Records from a collection:
= Beginning of Section =
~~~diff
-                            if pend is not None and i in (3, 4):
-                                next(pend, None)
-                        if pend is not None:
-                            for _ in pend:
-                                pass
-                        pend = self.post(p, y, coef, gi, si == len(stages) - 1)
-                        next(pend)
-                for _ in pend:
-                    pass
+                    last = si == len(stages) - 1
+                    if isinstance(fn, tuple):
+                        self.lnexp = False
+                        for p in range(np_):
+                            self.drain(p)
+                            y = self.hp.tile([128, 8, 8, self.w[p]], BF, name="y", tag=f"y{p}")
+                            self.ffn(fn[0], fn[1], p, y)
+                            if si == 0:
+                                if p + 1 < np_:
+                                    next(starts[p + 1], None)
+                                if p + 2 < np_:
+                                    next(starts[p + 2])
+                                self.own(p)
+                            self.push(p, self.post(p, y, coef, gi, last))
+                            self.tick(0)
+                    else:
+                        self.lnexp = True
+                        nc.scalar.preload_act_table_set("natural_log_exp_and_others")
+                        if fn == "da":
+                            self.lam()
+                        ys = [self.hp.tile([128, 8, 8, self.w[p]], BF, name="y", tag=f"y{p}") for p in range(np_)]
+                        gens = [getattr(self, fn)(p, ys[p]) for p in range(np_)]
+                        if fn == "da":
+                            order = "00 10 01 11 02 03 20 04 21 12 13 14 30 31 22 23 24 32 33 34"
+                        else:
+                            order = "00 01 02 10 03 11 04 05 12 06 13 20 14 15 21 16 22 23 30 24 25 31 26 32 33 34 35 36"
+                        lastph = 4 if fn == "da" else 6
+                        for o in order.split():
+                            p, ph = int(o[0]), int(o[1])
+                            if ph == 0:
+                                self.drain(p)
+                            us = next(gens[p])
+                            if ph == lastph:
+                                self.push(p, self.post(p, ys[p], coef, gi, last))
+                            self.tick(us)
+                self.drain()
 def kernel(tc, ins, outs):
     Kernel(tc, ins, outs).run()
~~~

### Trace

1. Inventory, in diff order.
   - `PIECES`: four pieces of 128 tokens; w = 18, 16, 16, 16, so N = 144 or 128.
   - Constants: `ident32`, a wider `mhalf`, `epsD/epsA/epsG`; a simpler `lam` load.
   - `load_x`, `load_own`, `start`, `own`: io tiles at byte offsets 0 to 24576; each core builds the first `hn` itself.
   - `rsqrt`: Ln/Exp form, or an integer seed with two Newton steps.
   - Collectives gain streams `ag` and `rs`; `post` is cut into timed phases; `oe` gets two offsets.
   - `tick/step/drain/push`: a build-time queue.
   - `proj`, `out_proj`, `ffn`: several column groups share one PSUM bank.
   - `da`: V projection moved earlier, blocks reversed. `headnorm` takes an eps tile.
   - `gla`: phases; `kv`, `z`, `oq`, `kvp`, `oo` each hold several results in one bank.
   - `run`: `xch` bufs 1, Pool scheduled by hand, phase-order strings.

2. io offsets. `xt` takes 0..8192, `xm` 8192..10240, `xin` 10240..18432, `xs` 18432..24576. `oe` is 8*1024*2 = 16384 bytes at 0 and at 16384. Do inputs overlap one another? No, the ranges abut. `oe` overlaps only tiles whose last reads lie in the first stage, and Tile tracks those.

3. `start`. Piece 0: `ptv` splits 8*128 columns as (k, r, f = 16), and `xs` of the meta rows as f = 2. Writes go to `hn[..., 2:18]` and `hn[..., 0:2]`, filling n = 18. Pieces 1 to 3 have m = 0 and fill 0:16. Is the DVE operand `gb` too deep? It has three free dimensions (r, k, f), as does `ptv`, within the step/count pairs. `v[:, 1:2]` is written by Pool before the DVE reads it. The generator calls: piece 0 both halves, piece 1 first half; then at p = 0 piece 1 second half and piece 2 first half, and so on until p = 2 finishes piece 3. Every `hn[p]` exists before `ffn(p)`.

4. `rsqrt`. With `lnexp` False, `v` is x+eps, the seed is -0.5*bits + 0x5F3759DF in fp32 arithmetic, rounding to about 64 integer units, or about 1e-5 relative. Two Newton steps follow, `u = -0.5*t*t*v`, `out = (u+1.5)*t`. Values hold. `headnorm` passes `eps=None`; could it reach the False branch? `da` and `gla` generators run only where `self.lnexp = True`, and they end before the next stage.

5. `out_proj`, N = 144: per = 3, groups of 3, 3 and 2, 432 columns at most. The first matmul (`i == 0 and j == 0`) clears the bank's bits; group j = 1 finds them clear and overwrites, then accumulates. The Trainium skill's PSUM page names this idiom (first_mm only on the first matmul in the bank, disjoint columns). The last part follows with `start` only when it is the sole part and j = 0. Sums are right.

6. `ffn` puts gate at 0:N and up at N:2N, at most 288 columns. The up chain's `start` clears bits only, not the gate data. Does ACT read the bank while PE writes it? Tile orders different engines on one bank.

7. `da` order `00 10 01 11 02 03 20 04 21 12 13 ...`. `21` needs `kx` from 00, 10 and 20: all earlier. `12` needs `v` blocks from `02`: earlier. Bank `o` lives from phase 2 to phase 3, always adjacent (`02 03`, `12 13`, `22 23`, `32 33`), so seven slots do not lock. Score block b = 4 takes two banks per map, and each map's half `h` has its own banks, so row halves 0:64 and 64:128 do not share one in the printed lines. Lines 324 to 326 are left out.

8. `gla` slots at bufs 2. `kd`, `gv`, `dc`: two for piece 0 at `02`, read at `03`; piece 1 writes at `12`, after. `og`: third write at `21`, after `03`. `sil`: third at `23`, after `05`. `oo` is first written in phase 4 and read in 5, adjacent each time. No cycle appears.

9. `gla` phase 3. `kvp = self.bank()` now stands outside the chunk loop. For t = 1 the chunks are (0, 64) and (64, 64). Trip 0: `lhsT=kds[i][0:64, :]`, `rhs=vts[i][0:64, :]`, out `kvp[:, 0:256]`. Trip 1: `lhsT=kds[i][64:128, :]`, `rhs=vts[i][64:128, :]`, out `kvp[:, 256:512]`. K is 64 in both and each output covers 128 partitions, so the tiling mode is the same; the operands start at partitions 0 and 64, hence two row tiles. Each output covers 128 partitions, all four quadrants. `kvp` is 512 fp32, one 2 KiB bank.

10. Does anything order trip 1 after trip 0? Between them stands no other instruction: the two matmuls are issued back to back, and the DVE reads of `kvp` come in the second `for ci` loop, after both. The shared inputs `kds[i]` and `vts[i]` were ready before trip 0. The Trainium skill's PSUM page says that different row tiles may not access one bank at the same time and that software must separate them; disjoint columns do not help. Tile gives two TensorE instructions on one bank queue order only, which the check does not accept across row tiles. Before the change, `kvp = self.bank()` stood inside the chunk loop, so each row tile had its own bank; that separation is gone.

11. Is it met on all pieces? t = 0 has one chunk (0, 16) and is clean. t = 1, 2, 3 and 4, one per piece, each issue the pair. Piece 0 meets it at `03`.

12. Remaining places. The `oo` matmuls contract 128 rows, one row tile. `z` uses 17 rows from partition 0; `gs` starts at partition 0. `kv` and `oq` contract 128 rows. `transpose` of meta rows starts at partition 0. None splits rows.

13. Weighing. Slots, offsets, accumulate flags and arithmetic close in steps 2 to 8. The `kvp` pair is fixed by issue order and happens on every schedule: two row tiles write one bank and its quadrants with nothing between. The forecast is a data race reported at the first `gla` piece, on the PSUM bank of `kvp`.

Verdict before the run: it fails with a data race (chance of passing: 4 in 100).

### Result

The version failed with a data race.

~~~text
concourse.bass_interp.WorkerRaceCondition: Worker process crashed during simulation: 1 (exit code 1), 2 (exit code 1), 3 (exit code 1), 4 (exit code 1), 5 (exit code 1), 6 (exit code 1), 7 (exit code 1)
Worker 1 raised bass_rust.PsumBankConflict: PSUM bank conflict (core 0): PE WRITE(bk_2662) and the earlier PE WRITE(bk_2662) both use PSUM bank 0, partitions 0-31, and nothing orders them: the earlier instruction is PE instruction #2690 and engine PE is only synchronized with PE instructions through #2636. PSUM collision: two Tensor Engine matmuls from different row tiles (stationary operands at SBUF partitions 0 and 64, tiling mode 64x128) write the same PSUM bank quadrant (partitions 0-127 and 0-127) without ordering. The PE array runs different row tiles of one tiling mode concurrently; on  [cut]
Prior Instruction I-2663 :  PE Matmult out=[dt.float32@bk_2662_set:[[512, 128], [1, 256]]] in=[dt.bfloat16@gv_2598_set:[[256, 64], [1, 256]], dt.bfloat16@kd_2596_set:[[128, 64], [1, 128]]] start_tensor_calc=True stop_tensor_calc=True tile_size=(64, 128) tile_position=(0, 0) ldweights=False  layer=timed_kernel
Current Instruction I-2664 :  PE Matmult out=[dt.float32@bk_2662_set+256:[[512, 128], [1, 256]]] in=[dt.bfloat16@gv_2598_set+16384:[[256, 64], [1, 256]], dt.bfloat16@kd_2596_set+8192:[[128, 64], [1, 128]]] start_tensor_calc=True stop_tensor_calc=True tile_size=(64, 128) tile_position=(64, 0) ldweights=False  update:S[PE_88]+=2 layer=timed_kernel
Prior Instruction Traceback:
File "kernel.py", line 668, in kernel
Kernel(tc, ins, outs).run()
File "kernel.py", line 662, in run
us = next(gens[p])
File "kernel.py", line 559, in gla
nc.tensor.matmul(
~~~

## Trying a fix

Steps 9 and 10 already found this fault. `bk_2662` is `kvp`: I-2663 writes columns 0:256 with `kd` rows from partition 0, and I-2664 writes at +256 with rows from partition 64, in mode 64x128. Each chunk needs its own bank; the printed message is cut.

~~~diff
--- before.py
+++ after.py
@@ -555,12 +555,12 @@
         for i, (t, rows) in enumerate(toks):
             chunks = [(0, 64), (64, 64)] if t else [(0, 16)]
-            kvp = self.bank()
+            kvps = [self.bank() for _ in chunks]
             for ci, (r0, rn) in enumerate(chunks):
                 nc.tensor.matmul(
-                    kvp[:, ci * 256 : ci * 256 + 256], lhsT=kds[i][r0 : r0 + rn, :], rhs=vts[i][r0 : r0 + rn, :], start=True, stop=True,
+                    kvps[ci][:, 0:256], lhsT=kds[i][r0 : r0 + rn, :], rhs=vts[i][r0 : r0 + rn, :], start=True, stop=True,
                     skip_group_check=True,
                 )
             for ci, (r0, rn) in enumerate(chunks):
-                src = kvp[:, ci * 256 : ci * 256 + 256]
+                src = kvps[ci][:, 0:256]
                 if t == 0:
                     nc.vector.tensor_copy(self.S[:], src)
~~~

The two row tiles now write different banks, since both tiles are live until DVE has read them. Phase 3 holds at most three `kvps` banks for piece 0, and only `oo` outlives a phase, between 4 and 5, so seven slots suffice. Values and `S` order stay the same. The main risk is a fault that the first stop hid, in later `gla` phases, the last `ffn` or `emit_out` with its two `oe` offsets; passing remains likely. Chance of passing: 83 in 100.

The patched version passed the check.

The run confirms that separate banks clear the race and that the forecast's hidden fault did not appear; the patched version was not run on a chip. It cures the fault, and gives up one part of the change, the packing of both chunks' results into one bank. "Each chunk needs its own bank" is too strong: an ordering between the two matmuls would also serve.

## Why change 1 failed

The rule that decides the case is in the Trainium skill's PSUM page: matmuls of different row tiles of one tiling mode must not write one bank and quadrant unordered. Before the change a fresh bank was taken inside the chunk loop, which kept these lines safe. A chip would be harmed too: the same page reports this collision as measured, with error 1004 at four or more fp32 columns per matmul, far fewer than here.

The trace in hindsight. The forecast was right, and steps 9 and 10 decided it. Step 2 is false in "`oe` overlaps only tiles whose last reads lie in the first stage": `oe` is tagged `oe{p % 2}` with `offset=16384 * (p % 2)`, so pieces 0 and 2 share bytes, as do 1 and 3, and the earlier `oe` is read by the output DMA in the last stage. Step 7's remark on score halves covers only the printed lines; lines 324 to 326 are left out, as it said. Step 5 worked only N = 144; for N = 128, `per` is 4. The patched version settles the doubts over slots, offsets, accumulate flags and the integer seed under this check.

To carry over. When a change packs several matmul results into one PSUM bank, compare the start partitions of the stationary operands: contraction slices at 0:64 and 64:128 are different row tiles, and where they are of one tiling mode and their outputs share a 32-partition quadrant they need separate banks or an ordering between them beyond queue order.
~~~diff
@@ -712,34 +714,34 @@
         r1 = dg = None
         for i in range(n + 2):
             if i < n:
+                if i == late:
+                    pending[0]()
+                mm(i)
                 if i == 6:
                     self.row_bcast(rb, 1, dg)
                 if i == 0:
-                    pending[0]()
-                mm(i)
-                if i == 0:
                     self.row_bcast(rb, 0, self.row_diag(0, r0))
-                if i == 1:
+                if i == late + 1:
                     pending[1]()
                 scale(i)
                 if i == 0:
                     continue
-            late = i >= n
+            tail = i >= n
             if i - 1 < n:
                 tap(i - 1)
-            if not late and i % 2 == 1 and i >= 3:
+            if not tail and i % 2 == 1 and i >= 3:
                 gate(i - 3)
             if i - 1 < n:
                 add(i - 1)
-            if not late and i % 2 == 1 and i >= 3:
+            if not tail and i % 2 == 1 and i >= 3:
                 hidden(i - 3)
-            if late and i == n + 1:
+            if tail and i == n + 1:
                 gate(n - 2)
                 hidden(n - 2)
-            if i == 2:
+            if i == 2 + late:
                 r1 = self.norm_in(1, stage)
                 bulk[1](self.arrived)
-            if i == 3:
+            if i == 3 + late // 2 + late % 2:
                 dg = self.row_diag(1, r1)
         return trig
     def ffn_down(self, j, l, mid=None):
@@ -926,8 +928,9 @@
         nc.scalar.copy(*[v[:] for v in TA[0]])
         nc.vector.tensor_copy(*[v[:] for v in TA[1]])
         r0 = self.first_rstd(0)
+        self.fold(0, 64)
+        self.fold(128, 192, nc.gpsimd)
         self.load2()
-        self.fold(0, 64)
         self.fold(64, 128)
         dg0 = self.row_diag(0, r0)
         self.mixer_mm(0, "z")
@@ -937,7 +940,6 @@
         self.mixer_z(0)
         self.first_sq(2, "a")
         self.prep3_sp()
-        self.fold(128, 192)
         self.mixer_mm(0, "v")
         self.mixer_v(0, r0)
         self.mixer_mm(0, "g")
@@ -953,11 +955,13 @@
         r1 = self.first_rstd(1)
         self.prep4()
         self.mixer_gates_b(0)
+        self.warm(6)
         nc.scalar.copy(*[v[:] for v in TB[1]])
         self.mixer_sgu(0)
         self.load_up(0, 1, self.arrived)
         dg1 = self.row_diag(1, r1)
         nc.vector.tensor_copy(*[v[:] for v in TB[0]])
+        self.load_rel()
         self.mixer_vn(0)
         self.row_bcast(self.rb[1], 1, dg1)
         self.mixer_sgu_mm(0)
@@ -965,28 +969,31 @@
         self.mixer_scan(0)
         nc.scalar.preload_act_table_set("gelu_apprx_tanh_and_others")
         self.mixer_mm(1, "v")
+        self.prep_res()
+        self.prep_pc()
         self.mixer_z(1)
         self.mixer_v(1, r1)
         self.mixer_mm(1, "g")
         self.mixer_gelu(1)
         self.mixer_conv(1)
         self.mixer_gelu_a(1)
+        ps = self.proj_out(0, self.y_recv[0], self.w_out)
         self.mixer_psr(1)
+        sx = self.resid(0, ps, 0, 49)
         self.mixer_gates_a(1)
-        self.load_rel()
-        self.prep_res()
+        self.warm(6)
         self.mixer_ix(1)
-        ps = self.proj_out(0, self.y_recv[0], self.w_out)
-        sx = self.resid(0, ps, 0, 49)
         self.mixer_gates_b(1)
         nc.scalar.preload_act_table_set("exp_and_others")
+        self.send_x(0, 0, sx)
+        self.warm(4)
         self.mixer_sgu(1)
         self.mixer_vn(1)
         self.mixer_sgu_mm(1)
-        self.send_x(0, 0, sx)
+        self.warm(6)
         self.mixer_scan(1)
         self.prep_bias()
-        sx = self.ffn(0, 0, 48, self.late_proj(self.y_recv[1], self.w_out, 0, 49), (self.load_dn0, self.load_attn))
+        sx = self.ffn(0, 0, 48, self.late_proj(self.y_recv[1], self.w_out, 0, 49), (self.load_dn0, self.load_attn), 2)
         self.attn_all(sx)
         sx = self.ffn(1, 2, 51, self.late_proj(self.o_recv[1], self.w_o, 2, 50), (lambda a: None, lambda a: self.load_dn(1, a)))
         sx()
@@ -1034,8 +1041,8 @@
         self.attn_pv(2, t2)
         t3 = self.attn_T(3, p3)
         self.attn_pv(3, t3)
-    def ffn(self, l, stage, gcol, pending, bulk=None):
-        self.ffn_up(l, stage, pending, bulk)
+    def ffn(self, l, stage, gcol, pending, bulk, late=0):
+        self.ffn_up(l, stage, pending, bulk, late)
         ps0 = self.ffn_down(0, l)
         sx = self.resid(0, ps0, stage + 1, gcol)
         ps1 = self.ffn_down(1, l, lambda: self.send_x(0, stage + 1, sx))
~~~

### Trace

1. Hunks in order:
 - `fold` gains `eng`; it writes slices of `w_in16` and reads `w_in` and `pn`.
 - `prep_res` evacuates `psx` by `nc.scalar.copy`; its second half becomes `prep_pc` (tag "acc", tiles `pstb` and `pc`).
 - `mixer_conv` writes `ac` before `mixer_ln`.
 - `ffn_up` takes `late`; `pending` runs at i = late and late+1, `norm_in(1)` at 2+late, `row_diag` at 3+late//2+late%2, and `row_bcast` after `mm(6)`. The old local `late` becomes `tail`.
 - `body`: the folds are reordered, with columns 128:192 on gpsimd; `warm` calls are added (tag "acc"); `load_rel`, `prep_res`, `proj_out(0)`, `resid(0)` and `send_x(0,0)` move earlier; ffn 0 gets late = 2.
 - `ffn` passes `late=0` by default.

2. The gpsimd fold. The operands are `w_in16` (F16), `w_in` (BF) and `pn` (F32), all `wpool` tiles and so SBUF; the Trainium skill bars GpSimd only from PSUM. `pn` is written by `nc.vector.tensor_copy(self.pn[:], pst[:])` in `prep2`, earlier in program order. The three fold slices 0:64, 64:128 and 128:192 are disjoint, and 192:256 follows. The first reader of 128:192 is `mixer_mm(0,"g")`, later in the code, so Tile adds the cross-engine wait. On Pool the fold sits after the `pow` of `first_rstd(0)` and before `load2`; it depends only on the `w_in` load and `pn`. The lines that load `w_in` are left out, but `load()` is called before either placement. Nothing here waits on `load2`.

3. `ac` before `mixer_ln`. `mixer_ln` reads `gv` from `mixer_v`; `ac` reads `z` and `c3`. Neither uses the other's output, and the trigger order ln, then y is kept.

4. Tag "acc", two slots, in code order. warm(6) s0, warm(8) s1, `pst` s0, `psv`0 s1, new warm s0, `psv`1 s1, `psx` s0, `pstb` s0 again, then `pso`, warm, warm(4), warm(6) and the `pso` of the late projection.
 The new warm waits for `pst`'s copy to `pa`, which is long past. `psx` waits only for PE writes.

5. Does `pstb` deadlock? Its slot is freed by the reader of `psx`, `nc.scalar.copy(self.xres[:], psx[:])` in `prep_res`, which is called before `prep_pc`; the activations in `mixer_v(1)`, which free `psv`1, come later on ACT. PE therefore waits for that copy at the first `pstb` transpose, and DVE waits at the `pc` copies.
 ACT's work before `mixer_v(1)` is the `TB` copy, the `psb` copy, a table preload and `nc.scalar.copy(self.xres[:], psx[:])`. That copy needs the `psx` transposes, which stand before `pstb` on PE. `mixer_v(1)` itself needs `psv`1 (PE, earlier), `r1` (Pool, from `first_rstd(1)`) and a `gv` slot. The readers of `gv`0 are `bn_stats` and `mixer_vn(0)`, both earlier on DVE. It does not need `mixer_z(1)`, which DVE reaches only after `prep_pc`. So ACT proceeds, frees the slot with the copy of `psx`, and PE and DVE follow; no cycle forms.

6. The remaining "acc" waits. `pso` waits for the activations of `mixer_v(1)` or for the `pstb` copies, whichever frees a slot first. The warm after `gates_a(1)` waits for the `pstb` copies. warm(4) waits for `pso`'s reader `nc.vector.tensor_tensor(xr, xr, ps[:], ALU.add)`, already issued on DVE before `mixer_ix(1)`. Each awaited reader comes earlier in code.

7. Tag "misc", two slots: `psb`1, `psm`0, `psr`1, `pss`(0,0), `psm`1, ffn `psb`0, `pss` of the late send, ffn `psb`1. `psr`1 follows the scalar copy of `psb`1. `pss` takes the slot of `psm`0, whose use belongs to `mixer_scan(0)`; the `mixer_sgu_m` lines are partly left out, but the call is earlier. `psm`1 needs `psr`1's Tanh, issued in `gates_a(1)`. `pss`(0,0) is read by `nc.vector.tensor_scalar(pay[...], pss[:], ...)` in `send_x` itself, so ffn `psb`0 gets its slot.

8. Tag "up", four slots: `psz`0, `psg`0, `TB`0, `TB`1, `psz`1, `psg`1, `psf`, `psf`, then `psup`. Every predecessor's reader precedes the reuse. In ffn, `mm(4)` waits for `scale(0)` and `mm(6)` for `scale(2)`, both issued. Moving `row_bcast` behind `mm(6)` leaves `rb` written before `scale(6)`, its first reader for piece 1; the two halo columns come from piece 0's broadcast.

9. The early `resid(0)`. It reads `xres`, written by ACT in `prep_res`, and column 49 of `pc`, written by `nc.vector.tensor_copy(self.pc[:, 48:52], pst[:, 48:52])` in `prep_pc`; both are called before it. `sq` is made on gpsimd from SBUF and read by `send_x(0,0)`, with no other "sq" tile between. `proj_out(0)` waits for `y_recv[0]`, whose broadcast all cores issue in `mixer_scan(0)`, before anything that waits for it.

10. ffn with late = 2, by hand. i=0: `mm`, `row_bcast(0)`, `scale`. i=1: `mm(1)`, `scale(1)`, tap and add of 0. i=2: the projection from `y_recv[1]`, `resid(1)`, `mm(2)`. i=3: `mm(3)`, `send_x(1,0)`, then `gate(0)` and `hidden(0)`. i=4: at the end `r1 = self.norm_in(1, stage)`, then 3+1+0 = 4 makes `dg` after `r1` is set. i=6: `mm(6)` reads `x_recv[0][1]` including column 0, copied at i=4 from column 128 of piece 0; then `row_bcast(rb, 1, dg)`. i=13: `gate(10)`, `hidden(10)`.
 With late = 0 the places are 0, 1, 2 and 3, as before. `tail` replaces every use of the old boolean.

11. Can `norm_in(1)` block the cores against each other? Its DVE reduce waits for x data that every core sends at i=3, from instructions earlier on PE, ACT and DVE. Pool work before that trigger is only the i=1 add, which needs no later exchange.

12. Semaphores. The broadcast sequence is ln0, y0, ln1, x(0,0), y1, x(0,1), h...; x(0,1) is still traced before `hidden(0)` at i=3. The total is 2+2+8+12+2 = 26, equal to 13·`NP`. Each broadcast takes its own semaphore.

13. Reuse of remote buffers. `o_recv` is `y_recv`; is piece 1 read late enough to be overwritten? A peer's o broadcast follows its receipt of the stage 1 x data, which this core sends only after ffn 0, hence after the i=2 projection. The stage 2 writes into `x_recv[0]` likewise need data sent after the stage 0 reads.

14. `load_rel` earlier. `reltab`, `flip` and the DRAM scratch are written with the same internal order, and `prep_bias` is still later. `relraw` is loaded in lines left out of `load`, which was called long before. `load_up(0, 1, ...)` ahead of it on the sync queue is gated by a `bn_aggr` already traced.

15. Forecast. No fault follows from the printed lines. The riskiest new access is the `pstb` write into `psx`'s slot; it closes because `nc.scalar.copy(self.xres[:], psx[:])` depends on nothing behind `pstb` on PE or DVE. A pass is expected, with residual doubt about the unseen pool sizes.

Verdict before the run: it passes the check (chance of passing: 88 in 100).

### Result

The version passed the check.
= End of Section =
== Task ==
When you reach the line containing "10. ffn with" in the data above, start copying exactly, and stop after the line containing "and the DRAM".

== Task result ==
10. ffn with late = 2, by hand. i=0: `mm`, `row_bcast(0)`, `scale`. i=1: `mm(1)`, `scale(1)`, tap and add of 0. i=2: the projection from `y_recv[1]`, `resid(1)`, `mm(2)`. i=3: `mm(3)`, `send_x(1,0)`, then `gate(0)` and `hidden(0)`. i=4: at the end `r1 = self.norm_in(1, stage)`, then 3+1+0 = 4 makes `dg` after `r1` is set. i=6: `mm(6)` reads `x_recv[0][1]` including column 0, copied at i=4 from column 128 of piece 0; then `row_bcast(rb, 1, dg)`. i=13: `gate(10)`, `hidden(10)`.
 With late = 0 the places are 0, 1, 2 and 3, as before. `tail` replaces every use of the old boolean.

11. Can `norm_in(1)` block the cores against each other? Its DVE reduce waits for x data that every core sends at i=3, from instructions earlier on PE, ACT and DVE. Pool work before that trigger is only the i=1 add, which needs no later exchange.

12. Semaphores. The broadcast sequence is ln0, y0, ln1, x(0,0), y1, x(0,1), h...; x(0,1) is still traced before `hidden(0)` at i=3. The total is 2+2+8+12+2 = 26, equal to 13·`NP`. Each broadcast takes its own semaphore.

13. Reuse of remote buffers. `o_recv` is `y_recv`; is piece 1 read late enough to be overwritten? A peer's o broadcast follows its receipt of the stage 1 x data, which this core sends only after ffn 0, hence after the i=2 projection. The stage 2 writes into `x_recv[0]` likewise need data sent after the stage 0 reads.

14. `load_rel` earlier. `reltab`, `flip` and the DRAM scratch are written with the same internal order, and `prep_bias` is still later. `relraw` is loaded in lines left out of `load`, which was called long before. `load_up(0, 1, ...)` ahead of it on the sync queue is gated by a `bn_aggr` already traced.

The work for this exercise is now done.